Return verbatim all lines from the first one in the records to the line with "8 (exit code 1)", both ends kept.
INFORMATION PROVIDED START
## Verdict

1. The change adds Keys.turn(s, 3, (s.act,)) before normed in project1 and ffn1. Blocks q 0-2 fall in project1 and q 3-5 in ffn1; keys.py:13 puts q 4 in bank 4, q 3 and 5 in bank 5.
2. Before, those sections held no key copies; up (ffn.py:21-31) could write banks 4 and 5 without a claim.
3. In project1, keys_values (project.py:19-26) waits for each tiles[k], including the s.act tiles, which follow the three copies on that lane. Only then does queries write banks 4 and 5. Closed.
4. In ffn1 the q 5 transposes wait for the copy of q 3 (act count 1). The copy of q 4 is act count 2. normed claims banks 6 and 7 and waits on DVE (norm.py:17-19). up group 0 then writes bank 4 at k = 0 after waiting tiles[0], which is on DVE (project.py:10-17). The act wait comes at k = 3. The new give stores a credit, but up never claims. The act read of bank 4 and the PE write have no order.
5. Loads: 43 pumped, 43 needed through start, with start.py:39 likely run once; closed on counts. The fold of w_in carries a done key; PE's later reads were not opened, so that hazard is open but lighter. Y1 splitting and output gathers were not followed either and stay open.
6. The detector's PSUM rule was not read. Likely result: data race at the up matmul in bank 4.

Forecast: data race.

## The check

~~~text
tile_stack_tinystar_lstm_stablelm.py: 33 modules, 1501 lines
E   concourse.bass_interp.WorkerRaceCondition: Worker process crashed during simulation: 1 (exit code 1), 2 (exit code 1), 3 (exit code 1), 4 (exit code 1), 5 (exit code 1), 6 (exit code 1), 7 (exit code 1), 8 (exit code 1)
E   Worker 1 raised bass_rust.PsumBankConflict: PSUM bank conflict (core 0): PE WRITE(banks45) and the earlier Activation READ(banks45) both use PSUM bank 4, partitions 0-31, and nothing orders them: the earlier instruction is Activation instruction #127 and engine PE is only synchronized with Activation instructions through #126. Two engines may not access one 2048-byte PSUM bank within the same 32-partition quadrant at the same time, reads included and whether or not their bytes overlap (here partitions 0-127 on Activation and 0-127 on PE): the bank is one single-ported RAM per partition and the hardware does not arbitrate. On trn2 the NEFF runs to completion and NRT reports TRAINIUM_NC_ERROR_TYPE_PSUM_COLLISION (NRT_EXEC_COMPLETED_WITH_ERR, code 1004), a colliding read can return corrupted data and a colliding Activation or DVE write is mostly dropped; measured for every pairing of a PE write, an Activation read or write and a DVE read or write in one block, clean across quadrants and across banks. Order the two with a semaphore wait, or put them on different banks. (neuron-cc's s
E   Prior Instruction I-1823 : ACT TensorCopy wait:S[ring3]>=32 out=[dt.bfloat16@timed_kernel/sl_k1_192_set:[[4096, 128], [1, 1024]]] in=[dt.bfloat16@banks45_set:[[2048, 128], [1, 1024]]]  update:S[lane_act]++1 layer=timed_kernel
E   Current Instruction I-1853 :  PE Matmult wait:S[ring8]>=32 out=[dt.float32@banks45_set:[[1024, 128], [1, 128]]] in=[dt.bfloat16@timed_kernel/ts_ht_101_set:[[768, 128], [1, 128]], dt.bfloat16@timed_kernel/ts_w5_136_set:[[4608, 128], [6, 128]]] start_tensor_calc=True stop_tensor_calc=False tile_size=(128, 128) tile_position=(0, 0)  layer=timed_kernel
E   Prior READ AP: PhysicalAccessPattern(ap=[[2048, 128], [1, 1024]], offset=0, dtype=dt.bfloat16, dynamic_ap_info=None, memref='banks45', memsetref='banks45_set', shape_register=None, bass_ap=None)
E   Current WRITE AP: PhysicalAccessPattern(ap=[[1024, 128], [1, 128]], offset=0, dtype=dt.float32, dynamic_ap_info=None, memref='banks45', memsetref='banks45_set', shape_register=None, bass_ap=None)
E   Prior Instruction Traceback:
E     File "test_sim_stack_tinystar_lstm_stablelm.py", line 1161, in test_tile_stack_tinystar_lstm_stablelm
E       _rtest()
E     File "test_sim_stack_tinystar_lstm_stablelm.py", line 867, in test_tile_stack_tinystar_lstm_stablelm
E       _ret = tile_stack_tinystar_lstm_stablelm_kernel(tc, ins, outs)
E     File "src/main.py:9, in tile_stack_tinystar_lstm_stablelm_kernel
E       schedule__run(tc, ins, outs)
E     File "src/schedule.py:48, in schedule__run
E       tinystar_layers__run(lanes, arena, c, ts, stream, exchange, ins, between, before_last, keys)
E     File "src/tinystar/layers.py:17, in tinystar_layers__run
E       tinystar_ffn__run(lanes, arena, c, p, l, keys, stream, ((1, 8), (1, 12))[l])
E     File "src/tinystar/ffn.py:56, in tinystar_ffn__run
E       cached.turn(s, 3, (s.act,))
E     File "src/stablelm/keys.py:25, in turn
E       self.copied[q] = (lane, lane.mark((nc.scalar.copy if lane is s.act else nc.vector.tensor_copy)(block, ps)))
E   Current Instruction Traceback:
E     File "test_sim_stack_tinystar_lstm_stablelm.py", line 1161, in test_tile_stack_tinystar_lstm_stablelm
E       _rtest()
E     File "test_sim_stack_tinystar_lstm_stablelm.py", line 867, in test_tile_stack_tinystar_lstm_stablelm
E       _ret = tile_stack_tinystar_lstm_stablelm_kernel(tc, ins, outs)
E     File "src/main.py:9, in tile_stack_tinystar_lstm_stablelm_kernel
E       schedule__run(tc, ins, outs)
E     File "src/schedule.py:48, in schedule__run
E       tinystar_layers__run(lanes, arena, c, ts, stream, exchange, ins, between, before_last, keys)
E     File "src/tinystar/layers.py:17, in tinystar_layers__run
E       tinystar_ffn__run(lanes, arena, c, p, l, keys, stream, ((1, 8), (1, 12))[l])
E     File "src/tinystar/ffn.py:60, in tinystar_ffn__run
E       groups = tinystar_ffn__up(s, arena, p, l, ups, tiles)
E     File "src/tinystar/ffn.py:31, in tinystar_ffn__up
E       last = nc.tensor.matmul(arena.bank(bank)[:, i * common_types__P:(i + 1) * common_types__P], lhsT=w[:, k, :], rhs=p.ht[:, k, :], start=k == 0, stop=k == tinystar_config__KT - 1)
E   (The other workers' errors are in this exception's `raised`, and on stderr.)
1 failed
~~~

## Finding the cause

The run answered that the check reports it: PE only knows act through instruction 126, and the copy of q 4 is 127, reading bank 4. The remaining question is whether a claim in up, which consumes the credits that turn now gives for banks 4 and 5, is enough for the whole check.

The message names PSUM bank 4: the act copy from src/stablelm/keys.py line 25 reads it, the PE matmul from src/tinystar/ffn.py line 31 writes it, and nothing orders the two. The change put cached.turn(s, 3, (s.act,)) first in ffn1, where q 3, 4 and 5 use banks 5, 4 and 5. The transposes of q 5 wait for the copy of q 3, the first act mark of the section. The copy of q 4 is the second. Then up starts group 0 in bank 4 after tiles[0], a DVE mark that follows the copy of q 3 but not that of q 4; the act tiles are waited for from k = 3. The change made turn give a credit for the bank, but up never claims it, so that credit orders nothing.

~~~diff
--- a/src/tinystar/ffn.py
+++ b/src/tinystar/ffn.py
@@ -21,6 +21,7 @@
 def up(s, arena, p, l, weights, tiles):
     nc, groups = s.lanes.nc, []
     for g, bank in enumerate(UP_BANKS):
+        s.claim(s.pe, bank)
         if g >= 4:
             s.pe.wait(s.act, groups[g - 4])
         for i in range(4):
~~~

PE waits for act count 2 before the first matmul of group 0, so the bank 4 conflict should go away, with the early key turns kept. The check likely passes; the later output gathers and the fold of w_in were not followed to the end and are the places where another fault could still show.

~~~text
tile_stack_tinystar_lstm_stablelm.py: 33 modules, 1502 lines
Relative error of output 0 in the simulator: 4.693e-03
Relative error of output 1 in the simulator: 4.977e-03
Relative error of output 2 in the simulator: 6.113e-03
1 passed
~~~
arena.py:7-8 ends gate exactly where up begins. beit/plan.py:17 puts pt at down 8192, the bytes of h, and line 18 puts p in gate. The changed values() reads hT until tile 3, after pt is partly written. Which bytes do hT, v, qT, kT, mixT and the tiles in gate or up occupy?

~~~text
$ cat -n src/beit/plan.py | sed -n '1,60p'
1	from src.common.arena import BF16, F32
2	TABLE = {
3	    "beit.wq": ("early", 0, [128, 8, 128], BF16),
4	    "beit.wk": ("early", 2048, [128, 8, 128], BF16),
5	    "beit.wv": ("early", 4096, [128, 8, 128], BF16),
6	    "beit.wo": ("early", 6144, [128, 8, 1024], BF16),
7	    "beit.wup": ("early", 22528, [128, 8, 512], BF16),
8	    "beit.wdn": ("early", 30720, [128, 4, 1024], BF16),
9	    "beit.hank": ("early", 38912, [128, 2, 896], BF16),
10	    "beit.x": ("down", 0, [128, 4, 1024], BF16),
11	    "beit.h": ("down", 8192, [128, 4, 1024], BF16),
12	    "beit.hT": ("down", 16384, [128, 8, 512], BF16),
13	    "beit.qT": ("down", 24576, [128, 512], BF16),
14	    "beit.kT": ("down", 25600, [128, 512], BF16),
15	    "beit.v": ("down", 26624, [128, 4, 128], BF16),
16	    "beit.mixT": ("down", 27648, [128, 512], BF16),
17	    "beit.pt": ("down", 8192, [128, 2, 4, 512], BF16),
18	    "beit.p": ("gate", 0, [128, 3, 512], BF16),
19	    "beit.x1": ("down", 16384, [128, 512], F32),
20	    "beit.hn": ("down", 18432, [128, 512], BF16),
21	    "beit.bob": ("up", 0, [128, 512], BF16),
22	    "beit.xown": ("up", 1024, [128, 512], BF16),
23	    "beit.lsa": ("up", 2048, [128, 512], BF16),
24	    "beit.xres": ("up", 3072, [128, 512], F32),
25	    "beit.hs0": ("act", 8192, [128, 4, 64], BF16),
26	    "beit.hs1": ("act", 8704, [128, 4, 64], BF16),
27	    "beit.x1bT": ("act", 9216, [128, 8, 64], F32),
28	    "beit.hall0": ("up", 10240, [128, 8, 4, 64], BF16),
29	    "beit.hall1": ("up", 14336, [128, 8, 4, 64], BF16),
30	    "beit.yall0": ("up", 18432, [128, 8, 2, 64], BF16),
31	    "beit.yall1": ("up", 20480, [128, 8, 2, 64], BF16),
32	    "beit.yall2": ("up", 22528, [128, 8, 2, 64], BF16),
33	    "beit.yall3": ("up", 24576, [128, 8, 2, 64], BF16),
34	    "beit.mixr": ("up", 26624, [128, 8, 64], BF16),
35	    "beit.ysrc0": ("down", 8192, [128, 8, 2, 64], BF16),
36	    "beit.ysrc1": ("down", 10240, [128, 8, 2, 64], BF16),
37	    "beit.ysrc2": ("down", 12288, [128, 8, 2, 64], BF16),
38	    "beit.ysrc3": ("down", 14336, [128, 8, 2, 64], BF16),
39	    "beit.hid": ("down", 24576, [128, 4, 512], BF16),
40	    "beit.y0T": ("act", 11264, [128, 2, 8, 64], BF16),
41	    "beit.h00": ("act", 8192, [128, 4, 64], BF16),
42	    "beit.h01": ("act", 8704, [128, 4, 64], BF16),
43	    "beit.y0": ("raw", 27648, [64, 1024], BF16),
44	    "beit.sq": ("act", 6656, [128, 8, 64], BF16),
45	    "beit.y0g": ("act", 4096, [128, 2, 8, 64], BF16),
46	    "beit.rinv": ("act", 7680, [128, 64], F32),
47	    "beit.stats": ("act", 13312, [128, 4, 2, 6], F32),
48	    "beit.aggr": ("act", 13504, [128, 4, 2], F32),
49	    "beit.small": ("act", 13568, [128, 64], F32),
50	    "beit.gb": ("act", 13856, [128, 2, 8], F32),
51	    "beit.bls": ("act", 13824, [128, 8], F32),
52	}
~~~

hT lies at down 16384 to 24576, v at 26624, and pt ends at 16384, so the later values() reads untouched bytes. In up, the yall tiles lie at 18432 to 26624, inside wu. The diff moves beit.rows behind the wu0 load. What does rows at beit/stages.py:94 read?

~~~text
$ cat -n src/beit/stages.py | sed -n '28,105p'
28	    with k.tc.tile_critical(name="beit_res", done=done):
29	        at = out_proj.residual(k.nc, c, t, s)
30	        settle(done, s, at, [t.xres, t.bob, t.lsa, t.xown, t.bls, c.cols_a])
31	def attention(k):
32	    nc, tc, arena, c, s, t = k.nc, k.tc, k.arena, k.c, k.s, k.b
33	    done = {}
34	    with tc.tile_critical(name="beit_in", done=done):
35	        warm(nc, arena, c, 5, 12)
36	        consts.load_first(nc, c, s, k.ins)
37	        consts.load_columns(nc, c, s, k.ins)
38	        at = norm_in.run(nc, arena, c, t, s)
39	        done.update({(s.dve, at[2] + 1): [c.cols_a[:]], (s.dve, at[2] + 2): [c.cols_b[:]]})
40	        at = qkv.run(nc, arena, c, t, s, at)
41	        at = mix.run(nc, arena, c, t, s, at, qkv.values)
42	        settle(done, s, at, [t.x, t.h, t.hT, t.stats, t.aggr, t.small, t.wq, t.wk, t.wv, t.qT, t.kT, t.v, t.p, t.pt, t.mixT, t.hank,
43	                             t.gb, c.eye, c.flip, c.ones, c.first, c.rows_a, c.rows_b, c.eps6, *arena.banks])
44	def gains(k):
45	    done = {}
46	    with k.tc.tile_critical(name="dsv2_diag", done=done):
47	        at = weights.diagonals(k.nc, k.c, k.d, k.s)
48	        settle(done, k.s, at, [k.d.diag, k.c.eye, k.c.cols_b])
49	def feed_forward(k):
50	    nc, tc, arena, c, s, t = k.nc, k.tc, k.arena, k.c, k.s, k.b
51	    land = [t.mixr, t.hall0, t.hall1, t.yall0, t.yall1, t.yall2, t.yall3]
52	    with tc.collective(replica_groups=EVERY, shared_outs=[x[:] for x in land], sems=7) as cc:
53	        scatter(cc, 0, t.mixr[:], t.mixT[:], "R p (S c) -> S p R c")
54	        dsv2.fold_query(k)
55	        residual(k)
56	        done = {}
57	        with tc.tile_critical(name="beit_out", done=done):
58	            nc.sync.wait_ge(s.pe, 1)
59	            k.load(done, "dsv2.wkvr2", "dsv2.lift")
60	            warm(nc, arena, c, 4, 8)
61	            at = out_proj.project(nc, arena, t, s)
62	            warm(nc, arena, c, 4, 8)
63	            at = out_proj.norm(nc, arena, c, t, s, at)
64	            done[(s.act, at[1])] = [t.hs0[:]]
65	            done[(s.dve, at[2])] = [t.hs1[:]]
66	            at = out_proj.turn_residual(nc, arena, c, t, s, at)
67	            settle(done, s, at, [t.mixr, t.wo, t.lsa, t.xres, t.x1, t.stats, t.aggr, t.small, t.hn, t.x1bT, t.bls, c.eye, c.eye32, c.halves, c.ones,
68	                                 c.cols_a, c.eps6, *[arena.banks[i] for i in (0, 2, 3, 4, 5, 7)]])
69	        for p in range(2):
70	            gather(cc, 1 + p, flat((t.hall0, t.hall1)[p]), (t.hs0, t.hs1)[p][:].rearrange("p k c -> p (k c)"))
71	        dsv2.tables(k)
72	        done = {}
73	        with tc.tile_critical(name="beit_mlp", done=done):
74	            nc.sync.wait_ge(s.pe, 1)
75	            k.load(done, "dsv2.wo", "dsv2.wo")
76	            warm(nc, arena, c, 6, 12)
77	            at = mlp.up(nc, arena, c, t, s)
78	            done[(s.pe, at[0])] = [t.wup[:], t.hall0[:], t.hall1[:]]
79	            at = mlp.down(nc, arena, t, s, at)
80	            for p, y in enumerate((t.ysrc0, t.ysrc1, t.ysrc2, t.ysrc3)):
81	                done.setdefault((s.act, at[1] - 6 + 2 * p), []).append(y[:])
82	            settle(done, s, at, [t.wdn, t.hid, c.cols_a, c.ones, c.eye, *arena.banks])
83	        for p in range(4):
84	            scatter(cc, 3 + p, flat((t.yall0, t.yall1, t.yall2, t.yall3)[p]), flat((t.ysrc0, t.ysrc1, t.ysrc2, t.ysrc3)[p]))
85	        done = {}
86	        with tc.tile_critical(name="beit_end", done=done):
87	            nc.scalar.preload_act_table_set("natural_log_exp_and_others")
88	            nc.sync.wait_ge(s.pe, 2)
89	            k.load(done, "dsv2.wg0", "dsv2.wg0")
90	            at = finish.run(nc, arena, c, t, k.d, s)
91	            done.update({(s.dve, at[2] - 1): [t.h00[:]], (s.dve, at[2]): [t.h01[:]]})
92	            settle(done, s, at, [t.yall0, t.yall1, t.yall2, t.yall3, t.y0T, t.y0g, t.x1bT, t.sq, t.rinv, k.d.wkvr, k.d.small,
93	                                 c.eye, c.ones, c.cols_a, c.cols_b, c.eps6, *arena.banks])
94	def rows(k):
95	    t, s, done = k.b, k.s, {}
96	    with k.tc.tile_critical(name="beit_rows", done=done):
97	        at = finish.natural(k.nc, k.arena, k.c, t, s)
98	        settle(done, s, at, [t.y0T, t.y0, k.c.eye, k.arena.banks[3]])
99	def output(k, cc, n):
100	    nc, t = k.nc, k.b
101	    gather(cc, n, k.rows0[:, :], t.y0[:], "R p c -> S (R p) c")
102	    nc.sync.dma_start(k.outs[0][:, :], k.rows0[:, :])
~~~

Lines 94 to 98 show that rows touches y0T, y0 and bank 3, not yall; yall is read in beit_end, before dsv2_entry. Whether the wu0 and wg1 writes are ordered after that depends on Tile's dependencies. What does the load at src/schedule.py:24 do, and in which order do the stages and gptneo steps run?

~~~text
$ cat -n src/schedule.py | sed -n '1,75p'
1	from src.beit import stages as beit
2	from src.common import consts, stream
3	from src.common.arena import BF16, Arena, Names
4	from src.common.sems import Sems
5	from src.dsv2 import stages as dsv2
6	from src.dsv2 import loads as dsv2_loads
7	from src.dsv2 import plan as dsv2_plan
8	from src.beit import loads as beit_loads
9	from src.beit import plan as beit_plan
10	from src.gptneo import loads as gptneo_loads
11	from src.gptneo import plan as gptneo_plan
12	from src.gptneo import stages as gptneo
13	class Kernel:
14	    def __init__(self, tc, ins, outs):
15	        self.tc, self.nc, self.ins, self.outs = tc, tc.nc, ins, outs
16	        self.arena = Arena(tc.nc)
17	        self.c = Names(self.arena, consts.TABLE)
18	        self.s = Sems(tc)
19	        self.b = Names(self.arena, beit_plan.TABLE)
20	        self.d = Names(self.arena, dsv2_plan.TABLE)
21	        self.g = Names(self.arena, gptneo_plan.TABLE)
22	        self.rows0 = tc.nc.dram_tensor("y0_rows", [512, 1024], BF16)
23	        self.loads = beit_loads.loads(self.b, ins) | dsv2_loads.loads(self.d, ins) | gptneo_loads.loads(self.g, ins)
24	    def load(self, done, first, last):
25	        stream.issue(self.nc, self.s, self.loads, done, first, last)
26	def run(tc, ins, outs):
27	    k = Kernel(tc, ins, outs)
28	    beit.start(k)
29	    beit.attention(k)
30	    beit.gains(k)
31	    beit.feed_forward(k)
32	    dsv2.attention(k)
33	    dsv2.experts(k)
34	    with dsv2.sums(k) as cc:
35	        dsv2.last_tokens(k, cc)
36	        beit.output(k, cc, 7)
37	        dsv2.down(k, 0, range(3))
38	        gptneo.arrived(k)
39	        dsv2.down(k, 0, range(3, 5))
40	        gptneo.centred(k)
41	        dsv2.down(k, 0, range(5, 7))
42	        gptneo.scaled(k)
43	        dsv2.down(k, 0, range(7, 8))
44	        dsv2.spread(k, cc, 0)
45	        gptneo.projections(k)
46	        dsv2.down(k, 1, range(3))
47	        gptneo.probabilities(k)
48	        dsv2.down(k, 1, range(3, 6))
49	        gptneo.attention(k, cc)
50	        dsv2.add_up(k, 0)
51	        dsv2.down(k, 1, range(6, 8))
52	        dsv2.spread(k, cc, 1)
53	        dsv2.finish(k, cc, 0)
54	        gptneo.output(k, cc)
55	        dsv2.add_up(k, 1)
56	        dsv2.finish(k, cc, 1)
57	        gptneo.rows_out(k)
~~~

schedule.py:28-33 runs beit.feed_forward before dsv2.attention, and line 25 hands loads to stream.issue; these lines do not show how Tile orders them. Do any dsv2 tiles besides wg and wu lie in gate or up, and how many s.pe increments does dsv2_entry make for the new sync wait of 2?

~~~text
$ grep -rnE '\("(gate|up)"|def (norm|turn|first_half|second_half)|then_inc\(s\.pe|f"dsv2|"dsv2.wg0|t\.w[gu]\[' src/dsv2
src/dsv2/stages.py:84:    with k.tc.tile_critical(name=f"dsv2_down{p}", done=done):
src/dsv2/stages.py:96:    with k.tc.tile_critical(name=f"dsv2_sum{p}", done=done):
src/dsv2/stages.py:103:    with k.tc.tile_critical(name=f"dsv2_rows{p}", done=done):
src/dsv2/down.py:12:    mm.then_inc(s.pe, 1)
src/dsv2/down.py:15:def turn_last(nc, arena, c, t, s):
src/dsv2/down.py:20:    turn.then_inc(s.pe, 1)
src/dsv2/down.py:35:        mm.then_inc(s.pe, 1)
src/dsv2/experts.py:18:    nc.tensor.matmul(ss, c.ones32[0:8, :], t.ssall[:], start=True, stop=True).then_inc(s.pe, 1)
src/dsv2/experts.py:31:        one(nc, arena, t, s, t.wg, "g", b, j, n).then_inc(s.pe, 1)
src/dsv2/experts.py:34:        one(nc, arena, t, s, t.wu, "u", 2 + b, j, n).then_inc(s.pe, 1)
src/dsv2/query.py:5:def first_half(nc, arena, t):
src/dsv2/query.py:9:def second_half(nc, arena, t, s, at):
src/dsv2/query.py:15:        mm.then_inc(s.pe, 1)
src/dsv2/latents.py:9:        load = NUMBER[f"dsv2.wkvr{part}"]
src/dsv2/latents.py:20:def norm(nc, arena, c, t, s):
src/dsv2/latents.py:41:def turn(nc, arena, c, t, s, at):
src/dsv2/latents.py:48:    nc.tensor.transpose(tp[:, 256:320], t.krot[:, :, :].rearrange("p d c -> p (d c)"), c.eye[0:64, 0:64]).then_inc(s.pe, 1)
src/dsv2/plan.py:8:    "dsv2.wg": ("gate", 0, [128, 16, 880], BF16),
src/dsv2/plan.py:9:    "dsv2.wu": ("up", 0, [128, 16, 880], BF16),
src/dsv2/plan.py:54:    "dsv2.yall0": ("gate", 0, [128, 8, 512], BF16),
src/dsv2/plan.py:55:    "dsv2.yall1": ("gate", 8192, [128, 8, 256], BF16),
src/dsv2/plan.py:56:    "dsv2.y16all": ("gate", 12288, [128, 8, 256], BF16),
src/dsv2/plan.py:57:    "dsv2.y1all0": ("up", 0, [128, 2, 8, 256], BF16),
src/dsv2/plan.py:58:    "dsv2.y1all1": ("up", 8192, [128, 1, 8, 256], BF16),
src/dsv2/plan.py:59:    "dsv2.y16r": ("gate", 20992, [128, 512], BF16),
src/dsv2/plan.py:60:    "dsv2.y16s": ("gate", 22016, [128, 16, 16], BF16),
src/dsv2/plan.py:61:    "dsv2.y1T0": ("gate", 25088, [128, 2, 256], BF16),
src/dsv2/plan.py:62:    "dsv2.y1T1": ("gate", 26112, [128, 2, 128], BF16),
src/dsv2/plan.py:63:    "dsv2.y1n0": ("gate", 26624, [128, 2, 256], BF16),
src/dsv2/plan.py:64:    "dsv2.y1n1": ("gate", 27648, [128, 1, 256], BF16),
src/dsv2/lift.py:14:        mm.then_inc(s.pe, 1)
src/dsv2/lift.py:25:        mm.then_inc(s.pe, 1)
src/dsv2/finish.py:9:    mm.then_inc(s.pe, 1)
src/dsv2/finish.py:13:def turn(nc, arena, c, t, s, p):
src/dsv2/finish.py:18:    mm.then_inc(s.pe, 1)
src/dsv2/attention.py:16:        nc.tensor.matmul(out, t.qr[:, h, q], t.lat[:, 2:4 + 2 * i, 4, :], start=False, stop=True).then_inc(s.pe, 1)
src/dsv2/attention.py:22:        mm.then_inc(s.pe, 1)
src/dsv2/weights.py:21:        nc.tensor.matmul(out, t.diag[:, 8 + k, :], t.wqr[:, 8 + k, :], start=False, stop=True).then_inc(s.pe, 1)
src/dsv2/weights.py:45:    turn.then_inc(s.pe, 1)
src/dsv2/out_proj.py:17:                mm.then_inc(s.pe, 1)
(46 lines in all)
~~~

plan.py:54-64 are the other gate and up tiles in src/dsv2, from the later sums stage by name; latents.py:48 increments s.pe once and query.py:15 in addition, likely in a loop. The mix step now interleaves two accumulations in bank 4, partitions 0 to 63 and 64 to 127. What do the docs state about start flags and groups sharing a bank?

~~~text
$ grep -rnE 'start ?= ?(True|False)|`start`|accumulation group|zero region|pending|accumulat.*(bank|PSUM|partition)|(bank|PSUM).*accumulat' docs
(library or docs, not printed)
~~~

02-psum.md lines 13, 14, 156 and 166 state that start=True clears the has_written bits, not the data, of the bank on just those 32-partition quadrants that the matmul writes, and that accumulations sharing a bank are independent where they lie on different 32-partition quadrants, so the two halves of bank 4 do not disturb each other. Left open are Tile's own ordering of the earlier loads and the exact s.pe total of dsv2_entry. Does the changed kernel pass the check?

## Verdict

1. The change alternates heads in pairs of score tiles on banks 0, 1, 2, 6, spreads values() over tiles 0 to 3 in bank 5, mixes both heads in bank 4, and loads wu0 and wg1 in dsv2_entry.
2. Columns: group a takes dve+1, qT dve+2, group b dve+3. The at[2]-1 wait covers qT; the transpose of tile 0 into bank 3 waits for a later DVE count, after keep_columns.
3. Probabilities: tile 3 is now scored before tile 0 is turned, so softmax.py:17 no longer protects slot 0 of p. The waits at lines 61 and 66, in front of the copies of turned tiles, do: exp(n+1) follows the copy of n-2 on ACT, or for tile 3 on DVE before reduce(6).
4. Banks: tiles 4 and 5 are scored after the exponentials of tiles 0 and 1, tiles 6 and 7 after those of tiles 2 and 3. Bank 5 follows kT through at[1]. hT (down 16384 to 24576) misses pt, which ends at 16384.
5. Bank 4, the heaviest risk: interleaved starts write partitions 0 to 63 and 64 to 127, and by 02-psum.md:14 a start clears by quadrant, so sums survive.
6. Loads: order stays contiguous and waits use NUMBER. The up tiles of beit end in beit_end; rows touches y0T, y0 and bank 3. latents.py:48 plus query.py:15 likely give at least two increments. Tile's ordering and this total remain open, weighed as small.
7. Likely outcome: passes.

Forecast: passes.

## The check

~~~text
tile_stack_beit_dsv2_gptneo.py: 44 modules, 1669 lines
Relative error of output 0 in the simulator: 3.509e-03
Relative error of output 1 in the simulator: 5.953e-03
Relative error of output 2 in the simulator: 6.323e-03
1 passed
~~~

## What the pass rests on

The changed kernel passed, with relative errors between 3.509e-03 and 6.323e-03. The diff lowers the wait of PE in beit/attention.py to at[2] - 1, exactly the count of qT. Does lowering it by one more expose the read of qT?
INFORMATION PROVIDED END
THE COMPLETED TASK ▸
## Verdict

1. The change adds Keys.turn(s, 3, (s.act,)) before normed in project1 and ffn1. Blocks q 0-2 fall in project1 and q 3-5 in ffn1; keys.py:13 puts q 4 in bank 4, q 3 and 5 in bank 5.
2. Before, those sections held no key copies; up (ffn.py:21-31) could write banks 4 and 5 without a claim.
3. In project1, keys_values (project.py:19-26) waits for each tiles[k], including the s.act tiles, which follow the three copies on that lane. Only then does queries write banks 4 and 5. Closed.
4. In ffn1 the q 5 transposes wait for the copy of q 3 (act count 1). The copy of q 4 is act count 2. normed claims banks 6 and 7 and waits on DVE (norm.py:17-19). up group 0 then writes bank 4 at k = 0 after waiting tiles[0], which is on DVE (project.py:10-17). The act wait comes at k = 3. The new give stores a credit, but up never claims. The act read of bank 4 and the PE write have no order.
5. Loads: 43 pumped, 43 needed through start, with start.py:39 likely run once; closed on counts. The fold of w_in carries a done key; PE's later reads were not opened, so that hazard is open but lighter. Y1 splitting and output gathers were not followed either and stay open.
6. The detector's PSUM rule was not read. Likely result: data race at the up matmul in bank 4.

Forecast: data race.

## The check

~~~text
tile_stack_tinystar_lstm_stablelm.py: 33 modules, 1501 lines
E   concourse.bass_interp.WorkerRaceCondition: Worker process crashed during simulation: 1 (exit code 1), 2 (exit code 1), 3 (exit code 1), 4 (exit code 1), 5 (exit code 1), 6 (exit code 1), 7 (exit code 1), 8 (exit code 1)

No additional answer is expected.